## [EXERCISE DETAILS]
Only the lines from the one containing "section.close()" through the one containing "import concourse.bacc as _bacc" should be printed, exactly as they appear below, with both ends included.

(Items from a data source)
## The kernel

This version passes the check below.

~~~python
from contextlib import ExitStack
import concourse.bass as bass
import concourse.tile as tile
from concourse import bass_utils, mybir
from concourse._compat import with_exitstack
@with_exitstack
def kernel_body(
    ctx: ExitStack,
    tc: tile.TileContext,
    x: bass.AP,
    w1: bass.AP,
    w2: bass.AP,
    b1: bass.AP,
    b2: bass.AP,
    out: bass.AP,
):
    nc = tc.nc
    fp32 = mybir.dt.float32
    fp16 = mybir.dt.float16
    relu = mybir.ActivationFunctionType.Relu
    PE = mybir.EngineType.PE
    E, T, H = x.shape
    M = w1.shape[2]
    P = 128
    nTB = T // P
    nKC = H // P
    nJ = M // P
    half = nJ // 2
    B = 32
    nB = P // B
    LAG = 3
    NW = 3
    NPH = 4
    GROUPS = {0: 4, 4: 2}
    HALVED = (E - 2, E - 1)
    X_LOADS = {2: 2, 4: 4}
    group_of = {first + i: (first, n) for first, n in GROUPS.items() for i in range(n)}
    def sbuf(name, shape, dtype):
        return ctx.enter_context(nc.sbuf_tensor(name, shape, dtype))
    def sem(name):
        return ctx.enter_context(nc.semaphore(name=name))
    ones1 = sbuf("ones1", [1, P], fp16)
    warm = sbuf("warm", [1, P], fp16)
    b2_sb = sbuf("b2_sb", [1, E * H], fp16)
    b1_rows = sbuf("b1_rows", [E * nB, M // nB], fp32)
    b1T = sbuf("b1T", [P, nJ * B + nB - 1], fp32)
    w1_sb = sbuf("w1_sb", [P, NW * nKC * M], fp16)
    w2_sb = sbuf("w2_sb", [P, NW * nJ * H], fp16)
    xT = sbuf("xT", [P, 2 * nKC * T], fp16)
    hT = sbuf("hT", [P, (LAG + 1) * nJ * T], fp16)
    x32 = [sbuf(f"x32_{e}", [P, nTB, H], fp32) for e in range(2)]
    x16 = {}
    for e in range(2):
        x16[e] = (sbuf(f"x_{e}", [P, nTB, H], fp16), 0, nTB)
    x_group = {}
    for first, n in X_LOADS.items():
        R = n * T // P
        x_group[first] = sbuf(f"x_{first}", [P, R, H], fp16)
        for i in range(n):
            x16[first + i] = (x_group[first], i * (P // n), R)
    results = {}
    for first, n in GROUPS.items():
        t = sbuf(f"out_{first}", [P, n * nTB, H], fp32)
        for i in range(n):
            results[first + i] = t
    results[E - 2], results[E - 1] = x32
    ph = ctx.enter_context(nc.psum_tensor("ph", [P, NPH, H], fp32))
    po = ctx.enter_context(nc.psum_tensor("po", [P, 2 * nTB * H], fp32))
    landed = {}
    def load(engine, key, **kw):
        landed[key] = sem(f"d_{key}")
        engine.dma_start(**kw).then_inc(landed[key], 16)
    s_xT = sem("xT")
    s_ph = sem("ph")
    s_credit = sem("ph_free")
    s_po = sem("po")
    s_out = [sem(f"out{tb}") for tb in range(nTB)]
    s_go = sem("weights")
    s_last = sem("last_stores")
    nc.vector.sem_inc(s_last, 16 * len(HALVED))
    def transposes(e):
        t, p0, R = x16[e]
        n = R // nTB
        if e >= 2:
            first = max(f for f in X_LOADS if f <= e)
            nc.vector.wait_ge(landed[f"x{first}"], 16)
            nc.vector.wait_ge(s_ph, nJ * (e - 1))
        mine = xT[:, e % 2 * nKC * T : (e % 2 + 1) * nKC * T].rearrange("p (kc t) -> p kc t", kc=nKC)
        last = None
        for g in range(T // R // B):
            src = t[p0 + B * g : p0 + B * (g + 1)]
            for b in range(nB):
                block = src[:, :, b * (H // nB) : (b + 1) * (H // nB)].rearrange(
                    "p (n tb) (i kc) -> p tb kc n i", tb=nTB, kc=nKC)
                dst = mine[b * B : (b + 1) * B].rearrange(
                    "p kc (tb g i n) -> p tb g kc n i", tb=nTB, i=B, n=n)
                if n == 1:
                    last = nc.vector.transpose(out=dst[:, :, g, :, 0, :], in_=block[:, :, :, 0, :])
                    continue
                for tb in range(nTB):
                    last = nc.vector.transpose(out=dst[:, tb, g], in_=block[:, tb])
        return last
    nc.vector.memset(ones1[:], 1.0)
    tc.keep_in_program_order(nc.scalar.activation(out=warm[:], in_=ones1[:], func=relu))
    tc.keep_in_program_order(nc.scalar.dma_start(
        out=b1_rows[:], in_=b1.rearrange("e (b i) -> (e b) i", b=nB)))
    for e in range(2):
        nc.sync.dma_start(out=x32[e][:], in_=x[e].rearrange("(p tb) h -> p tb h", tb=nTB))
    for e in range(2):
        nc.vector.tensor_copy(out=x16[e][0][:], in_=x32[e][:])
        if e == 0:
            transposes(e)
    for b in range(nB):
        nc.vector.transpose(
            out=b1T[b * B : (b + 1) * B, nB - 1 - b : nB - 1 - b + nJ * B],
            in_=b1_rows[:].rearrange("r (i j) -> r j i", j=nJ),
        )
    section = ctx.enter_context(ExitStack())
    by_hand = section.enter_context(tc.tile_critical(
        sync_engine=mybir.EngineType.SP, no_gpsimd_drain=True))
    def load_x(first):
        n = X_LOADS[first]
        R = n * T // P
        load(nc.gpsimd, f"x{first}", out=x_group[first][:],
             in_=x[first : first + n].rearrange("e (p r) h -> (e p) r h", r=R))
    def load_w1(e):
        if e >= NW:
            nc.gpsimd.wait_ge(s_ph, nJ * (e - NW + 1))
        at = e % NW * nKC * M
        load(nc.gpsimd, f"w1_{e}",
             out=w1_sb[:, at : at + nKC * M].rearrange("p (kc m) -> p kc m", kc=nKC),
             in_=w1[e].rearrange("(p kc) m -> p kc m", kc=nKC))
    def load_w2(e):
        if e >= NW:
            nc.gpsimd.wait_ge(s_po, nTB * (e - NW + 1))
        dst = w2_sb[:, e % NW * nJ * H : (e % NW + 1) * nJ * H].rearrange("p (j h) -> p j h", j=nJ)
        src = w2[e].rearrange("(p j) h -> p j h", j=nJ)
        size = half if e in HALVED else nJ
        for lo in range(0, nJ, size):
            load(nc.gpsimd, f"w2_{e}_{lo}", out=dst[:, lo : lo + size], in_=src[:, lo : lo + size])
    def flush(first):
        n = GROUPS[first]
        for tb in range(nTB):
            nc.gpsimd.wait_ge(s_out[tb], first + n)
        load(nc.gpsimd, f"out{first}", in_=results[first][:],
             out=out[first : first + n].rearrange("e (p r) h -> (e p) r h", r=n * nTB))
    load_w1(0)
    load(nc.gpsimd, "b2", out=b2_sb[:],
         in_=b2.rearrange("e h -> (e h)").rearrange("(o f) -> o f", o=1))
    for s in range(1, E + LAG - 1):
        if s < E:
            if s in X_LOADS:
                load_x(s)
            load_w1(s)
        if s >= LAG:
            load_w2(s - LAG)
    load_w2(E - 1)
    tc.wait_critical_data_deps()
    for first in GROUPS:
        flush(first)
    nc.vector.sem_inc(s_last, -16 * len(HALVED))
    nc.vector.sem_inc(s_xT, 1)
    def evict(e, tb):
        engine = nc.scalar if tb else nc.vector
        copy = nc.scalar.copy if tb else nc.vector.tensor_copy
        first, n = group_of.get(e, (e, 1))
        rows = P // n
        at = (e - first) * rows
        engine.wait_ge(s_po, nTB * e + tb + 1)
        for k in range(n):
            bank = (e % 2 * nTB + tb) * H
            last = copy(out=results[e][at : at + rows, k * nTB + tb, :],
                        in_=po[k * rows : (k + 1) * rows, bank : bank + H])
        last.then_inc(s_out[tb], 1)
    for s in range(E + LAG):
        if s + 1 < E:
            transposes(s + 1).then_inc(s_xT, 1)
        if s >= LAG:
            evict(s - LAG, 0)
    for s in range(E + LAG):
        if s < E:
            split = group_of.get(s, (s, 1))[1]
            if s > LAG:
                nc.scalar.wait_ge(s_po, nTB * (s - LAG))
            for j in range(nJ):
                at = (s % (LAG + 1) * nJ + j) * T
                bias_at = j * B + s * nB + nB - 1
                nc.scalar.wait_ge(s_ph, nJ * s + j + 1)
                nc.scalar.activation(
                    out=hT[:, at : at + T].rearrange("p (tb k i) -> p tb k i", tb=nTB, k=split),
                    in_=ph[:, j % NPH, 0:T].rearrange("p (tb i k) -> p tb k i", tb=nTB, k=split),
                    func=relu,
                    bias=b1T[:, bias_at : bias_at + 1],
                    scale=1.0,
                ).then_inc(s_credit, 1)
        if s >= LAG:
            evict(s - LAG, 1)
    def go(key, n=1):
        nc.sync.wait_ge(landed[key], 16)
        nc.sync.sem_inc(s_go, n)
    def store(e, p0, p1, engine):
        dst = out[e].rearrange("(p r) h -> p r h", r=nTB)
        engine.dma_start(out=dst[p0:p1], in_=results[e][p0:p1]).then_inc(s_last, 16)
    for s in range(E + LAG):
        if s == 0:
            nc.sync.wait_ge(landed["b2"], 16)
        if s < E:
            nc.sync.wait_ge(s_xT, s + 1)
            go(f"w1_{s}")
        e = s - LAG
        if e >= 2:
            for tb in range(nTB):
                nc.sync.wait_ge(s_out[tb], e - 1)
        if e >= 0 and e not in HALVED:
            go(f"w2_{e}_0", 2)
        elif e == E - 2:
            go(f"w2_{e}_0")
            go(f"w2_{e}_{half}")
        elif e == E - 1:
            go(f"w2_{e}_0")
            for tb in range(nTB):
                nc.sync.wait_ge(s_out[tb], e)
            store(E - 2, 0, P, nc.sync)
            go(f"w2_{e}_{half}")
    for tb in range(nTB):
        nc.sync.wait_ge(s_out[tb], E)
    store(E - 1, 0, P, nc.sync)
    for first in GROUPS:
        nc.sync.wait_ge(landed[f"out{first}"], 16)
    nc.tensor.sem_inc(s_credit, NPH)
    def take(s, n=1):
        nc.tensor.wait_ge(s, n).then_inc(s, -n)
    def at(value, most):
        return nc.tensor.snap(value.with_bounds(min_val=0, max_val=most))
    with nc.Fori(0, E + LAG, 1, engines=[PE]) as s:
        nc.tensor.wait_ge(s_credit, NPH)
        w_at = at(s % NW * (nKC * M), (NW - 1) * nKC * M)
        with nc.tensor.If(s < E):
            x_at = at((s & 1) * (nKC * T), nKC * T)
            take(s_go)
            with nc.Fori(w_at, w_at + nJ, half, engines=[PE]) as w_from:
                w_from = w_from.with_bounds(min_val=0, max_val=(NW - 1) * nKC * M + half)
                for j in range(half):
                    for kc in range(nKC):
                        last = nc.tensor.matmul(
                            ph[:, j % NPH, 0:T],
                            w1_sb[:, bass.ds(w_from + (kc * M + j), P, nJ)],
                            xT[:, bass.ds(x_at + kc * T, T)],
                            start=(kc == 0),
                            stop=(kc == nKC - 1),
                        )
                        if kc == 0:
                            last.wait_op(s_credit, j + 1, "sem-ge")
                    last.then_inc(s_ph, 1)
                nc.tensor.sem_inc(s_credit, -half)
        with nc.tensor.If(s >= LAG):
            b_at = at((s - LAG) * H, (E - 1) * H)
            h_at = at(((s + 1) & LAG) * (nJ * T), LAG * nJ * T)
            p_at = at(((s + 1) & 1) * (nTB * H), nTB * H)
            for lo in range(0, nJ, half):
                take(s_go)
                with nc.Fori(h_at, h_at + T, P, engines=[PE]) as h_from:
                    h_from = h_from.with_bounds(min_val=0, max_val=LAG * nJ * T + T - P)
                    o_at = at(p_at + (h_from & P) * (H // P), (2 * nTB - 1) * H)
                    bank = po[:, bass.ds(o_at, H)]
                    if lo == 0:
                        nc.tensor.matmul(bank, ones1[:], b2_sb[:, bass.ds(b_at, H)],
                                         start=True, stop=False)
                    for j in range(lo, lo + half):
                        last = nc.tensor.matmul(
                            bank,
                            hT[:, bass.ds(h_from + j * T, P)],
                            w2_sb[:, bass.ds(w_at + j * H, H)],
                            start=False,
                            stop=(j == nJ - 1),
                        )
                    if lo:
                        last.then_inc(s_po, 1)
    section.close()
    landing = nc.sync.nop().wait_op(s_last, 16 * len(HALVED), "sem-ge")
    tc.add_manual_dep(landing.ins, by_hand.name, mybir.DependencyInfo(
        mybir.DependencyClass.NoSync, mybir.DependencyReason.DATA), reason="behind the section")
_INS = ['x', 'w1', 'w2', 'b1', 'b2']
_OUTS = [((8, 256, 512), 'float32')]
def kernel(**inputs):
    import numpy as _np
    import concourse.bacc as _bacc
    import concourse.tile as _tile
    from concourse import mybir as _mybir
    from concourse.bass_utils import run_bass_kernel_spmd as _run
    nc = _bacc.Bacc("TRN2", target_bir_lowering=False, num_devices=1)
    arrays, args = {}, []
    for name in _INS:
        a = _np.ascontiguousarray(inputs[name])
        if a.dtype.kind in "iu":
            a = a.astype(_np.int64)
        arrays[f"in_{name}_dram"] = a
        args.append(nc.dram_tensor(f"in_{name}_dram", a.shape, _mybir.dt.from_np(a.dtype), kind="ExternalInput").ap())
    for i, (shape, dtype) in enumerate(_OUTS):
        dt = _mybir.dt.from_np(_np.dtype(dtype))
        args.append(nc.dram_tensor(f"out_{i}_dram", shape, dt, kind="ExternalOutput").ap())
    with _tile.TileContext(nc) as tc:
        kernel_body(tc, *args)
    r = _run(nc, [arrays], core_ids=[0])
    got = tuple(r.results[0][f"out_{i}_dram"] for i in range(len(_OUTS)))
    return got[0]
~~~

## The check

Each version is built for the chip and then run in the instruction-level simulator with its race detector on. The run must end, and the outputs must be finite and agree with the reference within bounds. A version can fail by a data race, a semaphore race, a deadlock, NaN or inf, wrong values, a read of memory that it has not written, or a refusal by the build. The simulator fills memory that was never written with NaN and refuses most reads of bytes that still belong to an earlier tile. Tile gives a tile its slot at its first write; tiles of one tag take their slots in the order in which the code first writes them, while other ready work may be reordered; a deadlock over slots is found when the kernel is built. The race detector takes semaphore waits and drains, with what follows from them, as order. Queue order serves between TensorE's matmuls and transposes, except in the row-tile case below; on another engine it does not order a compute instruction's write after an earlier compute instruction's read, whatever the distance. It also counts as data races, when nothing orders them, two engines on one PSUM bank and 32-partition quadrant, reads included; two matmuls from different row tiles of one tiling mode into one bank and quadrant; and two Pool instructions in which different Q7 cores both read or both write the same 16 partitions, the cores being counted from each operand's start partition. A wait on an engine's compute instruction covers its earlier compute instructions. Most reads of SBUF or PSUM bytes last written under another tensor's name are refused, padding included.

## [ANSWER FOR THIS EXERCISE]
    section.close()
    landing = nc.sync.nop().wait_op(s_last, 16 * len(HALVED), "sem-ge")
    tc.add_manual_dep(landing.ins, by_hand.name, mybir.DependencyInfo(
        mybir.DependencyClass.NoSync, mybir.DependencyReason.DATA), reason="behind the section")
_INS = ['x', 'w1', 'w2', 'b1', 'b2']
_OUTS = [((8, 256, 512), 'float32')]
def kernel(**inputs):
    import numpy as _np
    import concourse.bacc as _bacc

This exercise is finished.